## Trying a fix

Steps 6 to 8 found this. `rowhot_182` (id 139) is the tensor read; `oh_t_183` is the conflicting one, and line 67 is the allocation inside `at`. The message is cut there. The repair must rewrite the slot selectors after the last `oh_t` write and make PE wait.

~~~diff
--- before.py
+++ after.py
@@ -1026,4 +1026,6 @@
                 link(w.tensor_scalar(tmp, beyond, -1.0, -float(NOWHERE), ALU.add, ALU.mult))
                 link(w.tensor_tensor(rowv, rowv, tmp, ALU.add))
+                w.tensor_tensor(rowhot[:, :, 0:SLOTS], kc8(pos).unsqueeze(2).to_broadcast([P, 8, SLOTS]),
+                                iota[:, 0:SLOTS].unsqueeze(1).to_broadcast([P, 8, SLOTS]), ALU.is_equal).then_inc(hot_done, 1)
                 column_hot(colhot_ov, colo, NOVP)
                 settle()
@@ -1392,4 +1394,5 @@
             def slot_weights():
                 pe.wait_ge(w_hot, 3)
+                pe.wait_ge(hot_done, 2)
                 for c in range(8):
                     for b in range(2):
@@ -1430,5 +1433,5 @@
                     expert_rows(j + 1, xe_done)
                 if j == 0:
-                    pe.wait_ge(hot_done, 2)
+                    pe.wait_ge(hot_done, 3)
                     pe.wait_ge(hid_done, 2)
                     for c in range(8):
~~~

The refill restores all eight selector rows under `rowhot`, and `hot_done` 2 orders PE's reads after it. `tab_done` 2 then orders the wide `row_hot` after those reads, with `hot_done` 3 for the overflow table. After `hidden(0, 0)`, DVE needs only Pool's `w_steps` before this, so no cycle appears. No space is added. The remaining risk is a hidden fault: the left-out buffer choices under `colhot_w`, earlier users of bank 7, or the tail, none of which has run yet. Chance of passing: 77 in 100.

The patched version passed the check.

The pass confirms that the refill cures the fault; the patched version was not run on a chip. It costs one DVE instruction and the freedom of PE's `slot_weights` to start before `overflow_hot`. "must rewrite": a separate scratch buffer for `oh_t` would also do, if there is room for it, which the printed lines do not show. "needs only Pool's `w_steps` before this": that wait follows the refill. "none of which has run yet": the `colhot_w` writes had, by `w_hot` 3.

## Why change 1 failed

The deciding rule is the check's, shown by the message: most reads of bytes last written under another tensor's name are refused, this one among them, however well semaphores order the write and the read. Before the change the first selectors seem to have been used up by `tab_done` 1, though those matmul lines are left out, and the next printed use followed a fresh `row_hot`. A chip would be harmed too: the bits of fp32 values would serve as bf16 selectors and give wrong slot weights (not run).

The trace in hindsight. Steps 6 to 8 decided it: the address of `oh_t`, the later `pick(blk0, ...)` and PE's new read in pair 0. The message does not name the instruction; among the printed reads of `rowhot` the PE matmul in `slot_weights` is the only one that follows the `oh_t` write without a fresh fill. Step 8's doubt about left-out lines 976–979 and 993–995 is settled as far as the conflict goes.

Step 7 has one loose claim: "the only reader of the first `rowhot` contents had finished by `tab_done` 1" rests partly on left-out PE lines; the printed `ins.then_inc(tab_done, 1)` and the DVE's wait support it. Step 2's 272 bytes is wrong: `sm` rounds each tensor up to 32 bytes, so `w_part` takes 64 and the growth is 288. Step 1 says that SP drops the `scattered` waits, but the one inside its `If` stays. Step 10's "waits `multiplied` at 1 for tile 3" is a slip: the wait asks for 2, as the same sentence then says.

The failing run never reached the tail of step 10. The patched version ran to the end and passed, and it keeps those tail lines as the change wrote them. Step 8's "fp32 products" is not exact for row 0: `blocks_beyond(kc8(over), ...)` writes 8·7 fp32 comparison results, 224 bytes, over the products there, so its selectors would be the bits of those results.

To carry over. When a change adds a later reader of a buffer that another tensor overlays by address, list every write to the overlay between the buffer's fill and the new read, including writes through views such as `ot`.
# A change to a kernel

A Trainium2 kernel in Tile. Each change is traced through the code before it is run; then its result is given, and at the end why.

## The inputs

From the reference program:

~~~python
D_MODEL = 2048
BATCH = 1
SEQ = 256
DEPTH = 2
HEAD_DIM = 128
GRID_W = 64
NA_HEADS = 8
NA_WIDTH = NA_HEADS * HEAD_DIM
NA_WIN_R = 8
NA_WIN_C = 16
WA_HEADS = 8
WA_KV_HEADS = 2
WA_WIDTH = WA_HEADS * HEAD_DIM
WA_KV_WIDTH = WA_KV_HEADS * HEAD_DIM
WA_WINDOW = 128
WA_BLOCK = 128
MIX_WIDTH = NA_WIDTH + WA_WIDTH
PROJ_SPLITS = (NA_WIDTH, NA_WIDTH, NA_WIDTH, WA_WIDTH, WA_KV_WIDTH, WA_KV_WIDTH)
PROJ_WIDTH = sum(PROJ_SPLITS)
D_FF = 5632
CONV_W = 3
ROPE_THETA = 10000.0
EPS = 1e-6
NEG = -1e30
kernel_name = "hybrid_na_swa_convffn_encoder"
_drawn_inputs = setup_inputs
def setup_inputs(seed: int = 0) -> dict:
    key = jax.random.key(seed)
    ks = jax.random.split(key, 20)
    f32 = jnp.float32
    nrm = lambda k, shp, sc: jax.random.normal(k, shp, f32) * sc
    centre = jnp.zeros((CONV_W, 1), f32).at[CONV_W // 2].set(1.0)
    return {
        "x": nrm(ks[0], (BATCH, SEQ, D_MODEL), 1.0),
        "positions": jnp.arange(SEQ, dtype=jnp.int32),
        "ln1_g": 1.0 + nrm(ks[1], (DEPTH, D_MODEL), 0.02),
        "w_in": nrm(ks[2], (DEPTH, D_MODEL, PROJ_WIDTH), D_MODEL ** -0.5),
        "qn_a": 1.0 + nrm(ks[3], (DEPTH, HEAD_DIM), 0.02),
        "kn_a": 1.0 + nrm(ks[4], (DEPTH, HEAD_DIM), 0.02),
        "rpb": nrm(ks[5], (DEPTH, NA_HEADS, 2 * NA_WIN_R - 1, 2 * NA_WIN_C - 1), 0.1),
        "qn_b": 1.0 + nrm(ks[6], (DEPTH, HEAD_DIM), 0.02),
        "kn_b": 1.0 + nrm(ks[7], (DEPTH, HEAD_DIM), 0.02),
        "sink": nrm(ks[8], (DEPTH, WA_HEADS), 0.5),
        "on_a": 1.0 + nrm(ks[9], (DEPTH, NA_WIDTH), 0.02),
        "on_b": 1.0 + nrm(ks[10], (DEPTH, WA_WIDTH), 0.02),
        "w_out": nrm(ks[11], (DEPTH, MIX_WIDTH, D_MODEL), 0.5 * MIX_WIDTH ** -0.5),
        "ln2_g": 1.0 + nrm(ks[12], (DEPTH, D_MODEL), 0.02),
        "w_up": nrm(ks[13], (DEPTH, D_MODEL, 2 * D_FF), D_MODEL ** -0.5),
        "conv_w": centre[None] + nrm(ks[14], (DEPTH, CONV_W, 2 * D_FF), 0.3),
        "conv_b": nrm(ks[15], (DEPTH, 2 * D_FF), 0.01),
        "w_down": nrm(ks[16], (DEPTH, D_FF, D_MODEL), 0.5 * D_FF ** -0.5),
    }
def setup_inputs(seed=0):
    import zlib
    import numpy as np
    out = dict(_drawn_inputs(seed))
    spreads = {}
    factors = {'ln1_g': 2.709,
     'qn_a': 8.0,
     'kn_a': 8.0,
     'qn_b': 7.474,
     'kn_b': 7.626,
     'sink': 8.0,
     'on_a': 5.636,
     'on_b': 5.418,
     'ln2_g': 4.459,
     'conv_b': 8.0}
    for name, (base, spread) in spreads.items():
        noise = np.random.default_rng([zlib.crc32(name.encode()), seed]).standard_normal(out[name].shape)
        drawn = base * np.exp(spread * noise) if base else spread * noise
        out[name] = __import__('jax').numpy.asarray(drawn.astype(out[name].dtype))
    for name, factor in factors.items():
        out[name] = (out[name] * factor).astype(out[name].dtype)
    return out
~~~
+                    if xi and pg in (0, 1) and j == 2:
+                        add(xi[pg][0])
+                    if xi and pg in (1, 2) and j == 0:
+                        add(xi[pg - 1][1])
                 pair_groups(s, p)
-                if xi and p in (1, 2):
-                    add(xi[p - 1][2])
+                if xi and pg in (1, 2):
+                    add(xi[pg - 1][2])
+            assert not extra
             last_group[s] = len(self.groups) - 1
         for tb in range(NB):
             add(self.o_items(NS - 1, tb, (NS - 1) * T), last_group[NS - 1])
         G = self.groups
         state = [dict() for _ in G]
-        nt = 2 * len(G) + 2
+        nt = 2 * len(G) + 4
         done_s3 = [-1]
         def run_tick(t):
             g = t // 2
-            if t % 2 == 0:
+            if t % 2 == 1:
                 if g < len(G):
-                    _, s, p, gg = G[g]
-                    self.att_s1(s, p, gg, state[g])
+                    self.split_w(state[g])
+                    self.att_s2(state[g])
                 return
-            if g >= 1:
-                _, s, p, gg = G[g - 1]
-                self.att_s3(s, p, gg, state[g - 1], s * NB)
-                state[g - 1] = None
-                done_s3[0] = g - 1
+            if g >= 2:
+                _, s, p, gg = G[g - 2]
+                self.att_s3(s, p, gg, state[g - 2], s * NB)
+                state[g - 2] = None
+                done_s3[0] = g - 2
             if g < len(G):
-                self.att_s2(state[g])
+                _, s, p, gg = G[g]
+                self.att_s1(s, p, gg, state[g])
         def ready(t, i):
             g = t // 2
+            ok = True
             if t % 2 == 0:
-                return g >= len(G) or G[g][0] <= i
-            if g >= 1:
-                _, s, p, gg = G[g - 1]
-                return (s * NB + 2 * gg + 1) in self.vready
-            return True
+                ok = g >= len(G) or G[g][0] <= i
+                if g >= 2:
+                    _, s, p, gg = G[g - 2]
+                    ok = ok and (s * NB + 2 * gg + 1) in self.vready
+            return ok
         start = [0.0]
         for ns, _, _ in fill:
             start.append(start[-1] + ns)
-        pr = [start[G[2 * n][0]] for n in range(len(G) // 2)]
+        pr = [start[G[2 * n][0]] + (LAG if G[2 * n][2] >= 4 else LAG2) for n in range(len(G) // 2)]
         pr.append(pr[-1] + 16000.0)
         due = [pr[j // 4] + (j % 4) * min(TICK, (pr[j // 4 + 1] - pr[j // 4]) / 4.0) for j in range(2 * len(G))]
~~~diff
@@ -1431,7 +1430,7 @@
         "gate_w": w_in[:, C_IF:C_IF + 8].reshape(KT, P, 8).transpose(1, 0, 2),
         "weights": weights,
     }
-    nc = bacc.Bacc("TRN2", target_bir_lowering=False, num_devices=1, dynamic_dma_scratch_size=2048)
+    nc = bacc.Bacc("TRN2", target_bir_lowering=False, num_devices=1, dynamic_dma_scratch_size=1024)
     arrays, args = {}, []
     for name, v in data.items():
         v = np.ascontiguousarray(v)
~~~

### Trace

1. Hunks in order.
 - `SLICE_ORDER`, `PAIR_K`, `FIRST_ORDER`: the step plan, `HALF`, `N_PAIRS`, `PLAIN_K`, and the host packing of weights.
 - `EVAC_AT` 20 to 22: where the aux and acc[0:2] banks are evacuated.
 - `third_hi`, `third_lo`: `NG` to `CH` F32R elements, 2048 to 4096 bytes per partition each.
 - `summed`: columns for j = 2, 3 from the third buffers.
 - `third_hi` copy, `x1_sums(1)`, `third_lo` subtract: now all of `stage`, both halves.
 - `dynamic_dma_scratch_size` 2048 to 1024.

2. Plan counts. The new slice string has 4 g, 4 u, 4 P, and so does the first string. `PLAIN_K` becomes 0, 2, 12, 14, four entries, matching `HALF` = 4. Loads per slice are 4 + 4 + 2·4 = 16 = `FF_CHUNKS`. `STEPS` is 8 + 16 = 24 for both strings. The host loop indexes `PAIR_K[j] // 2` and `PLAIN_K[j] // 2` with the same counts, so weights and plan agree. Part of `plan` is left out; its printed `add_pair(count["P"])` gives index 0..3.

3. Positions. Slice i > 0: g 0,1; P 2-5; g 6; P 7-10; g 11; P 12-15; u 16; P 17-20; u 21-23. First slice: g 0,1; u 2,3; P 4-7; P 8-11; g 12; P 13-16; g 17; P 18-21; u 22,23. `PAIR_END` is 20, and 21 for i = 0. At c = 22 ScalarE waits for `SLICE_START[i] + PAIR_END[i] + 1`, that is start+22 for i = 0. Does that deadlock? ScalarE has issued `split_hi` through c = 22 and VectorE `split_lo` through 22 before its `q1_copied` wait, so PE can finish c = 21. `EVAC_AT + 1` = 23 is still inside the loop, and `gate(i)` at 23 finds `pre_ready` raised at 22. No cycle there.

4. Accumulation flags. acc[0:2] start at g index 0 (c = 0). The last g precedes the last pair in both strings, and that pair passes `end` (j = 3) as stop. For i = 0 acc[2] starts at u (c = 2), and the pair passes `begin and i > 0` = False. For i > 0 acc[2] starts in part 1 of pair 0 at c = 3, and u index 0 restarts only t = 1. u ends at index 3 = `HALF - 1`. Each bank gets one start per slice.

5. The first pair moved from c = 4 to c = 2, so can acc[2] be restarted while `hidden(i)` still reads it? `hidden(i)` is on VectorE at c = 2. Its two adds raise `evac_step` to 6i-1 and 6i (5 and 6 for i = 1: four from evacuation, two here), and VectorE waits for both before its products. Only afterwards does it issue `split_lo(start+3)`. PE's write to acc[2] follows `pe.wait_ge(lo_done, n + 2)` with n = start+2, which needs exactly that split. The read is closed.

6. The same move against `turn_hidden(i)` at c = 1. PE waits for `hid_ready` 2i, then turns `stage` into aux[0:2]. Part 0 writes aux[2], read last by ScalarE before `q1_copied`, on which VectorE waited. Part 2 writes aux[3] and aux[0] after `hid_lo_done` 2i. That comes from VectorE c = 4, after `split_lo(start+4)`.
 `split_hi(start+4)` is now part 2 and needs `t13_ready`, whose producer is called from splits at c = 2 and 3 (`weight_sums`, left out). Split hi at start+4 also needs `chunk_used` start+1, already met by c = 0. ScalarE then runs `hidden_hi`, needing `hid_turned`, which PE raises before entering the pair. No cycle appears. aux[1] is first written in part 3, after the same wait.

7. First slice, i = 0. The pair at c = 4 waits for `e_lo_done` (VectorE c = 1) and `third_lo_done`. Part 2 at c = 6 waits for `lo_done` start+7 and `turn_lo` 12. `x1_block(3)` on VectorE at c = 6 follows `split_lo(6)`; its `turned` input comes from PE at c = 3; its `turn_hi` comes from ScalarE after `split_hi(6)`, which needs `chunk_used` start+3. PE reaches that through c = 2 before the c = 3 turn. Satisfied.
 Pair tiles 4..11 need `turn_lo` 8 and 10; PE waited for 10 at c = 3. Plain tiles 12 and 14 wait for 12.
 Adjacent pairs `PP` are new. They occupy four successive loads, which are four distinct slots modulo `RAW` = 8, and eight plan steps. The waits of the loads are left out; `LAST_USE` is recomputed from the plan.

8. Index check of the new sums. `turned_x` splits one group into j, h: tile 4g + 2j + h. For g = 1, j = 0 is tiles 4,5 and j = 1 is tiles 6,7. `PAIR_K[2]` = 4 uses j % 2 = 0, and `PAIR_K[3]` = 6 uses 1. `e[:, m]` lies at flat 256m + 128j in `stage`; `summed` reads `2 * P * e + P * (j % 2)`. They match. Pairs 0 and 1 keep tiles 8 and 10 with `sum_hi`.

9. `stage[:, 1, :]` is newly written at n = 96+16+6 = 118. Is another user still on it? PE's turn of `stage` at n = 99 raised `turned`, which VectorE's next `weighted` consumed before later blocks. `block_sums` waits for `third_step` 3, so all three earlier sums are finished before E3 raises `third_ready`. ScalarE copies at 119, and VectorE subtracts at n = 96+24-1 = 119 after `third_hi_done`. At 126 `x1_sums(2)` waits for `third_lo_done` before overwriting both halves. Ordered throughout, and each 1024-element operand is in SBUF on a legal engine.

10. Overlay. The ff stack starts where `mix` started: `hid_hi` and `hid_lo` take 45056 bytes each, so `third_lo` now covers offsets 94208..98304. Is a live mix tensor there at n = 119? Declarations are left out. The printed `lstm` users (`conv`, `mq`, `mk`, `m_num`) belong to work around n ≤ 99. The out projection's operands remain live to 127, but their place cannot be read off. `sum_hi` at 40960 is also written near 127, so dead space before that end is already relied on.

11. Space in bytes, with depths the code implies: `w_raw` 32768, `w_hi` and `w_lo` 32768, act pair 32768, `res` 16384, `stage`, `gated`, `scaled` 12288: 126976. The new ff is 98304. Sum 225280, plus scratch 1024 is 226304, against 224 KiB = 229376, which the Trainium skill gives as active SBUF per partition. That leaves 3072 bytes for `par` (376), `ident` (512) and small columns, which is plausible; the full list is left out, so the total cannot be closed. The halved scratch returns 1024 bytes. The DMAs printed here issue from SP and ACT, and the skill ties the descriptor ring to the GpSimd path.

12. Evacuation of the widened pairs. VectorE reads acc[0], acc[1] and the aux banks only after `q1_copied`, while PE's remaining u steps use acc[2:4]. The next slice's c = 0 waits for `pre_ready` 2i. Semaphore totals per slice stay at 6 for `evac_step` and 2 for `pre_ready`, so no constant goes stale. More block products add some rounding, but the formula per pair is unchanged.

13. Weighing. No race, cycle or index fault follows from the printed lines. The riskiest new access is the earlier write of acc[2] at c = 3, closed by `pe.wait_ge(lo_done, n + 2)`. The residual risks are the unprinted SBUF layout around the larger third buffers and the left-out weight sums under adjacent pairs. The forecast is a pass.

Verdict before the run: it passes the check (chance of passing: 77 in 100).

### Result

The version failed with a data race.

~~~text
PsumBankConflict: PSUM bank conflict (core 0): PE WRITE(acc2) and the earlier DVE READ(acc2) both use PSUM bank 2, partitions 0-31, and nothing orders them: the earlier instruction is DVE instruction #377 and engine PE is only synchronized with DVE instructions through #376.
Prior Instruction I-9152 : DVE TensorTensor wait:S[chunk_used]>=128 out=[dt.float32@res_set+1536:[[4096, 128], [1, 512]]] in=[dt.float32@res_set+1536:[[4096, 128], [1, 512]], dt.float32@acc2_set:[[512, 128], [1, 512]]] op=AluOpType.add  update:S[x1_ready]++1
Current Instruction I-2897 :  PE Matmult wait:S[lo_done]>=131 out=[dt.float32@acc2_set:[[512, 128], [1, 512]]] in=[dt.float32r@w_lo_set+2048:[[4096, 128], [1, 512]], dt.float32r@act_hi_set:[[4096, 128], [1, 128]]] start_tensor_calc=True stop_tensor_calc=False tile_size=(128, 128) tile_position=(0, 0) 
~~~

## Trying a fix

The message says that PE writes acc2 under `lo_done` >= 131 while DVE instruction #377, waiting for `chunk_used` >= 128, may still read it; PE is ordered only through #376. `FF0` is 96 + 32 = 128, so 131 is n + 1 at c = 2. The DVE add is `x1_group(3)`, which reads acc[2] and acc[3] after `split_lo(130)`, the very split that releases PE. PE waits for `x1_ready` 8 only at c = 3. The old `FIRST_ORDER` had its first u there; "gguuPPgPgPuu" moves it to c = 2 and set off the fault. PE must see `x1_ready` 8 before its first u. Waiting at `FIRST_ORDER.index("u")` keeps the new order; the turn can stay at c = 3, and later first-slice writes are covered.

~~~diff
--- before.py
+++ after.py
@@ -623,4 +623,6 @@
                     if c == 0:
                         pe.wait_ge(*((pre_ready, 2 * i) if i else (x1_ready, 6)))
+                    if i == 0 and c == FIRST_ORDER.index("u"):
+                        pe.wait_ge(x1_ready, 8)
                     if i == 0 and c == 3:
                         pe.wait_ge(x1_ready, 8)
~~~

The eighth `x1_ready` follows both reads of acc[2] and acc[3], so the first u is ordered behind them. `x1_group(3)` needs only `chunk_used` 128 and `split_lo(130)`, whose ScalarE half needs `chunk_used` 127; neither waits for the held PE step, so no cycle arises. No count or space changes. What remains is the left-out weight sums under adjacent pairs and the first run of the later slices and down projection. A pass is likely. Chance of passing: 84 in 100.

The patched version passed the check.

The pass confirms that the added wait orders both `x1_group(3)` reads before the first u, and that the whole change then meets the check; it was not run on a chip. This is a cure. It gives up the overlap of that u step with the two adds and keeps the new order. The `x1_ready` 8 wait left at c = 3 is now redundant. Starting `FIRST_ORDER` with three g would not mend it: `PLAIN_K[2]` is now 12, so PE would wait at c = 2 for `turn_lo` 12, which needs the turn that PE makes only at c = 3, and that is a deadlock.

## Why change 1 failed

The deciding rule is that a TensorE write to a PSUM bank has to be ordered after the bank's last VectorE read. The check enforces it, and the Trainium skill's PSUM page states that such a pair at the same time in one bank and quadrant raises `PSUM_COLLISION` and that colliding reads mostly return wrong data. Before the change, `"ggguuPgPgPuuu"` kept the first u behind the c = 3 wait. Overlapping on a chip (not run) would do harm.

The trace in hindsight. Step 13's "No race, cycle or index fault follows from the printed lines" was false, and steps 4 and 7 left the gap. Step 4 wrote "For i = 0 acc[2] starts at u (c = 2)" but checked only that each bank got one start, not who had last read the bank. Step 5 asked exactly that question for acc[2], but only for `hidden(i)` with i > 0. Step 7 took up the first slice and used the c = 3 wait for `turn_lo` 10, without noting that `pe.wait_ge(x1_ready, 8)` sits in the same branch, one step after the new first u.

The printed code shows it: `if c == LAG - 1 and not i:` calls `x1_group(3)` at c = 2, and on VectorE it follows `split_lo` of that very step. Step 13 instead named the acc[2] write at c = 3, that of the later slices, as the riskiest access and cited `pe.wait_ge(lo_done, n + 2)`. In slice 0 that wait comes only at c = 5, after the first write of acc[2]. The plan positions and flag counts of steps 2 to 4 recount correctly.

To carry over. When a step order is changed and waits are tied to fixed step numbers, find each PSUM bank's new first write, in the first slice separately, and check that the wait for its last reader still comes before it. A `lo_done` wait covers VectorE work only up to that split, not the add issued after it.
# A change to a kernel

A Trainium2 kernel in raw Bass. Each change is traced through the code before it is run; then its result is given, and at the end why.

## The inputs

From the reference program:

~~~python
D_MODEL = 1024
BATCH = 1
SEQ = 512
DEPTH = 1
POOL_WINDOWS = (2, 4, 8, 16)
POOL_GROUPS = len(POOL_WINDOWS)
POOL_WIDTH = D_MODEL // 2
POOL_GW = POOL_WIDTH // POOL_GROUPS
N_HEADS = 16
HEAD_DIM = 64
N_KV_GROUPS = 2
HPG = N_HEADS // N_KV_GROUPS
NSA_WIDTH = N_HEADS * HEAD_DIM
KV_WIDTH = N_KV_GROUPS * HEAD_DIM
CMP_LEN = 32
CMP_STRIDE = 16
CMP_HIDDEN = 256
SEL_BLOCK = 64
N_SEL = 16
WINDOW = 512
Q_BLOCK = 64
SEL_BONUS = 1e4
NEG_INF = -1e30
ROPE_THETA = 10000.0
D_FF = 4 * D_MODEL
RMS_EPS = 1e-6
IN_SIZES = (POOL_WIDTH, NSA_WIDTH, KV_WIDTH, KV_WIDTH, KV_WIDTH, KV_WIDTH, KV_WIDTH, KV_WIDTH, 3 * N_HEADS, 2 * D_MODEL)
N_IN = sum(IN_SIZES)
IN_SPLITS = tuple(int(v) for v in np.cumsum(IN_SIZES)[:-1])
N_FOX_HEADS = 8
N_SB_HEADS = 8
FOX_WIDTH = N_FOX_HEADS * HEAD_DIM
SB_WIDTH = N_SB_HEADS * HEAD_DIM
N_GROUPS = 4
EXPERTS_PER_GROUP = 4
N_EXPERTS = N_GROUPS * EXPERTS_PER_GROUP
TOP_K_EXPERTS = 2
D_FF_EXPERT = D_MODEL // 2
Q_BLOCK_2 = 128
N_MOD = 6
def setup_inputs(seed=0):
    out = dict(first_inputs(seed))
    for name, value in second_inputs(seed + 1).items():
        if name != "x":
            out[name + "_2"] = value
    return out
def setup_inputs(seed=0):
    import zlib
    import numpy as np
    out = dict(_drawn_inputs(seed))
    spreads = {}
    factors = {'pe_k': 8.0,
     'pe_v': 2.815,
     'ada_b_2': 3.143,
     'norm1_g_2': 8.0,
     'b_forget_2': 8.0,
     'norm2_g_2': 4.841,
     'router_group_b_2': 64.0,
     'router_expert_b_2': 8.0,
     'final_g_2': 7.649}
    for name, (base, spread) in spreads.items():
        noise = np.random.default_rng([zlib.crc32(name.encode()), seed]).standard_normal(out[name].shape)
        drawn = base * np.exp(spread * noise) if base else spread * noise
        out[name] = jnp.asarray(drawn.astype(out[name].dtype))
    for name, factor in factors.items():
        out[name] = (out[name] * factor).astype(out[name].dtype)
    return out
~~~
--- --- ---
§ **TASK OBJECTIVE**: In the data above, start at the line that has "7. First slice, i", stop after the line that has "from the plan.", and print every line in between exactly as it stands.

§ **SOLUTION**:
7. First slice, i = 0. The pair at c = 4 waits for `e_lo_done` (VectorE c = 1) and `third_lo_done`. Part 2 at c = 6 waits for `lo_done` start+7 and `turn_lo` 12. `x1_block(3)` on VectorE at c = 6 follows `split_lo(6)`; its `turned` input comes from PE at c = 3; its `turn_hi` comes from ScalarE after `split_hi(6)`, which needs `chunk_used` start+3. PE reaches that through c = 2 before the c = 3 turn. Satisfied.
 Pair tiles 4..11 need `turn_lo` 8 and 10; PE waited for 10 at c = 3. Plain tiles 12 and 14 wait for 12.
 Adjacent pairs `PP` are new. They occupy four successive loads, which are four distinct slots modulo `RAW` = 8, and eight plan steps. The waits of the loads are left out; `LAST_USE` is recomputed from the plan.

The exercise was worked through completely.